◆ **What the exercise asks**
Below are some records. Print exactly the lines between the one holding "In short: of" and the one holding "### What did the runs show of the hardware?", inclusive, and nothing else.

━━━━

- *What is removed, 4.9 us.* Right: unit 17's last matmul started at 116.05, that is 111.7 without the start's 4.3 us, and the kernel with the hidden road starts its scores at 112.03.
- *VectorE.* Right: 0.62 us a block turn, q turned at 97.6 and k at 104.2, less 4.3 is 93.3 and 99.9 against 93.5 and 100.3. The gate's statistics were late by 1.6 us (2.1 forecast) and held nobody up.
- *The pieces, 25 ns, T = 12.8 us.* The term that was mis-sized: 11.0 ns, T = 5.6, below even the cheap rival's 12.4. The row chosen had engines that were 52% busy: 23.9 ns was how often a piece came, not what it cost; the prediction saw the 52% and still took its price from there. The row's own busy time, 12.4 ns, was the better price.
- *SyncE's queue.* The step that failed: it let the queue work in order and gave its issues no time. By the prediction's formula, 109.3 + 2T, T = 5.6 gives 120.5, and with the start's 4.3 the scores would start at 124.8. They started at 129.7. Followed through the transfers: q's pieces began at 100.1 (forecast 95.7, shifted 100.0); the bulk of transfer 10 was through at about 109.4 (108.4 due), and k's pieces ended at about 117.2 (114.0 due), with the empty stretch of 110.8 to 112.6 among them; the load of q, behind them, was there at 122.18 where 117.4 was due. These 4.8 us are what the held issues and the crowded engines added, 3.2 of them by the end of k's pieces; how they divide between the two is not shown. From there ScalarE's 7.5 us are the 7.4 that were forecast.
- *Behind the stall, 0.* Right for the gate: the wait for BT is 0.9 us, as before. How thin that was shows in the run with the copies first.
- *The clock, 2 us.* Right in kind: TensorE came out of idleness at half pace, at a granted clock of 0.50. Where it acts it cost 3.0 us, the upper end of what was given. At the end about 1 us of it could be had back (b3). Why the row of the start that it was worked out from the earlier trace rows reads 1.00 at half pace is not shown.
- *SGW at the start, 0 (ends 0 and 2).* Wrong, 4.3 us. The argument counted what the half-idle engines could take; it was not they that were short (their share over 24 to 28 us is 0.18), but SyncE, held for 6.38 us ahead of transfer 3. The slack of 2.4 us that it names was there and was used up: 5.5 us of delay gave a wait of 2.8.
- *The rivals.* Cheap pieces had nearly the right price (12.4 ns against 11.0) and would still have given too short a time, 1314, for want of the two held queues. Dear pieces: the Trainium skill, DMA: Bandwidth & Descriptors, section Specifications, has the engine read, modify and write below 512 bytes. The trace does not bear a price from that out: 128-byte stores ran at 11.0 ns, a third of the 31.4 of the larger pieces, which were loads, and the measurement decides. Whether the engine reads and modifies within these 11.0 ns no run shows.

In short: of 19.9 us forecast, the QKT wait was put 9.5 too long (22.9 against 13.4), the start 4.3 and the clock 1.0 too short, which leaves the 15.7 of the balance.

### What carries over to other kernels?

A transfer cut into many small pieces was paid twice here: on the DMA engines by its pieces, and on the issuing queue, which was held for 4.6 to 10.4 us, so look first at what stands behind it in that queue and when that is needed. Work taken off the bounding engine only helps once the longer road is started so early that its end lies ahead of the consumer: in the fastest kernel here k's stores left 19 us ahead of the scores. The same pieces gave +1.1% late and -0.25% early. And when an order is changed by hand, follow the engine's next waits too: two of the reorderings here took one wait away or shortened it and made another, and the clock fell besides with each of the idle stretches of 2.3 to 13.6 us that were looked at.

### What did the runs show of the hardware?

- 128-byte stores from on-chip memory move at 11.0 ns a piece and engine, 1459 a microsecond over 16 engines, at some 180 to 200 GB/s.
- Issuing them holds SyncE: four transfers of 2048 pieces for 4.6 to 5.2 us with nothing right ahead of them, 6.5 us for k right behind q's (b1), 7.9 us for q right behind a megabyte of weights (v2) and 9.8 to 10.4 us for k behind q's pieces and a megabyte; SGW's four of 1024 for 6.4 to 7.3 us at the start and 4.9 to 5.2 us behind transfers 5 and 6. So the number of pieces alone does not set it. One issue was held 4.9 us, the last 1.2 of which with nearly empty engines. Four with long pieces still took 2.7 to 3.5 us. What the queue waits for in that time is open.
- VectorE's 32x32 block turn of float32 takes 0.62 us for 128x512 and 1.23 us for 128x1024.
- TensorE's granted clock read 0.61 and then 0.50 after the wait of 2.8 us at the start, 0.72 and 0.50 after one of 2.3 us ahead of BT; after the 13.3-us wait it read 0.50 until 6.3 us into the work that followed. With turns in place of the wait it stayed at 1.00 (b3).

━━━━

◆ **Solution for this task**
In short: of 19.9 us forecast, the QKT wait was put 9.5 too long (22.9 against 13.4), the start 4.3 and the clock 1.0 too short, which leaves the 15.7 of the balance.

### What carries over to other kernels?

A transfer cut into many small pieces was paid twice here: on the DMA engines by its pieces, and on the issuing queue, which was held for 4.6 to 10.4 us, so look first at what stands behind it in that queue and when that is needed. Work taken off the bounding engine only helps once the longer road is started so early that its end lies ahead of the consumer: in the fastest kernel here k's stores left 19 us ahead of the scores. The same pieces gave +1.1% late and -0.25% early. And when an order is changed by hand, follow the engine's next waits too: two of the reorderings here took one wait away or shortened it and made another, and the clock fell besides with each of the idle stretches of 2.3 to 13.6 us that were looked at.

### What did the runs show of the hardware?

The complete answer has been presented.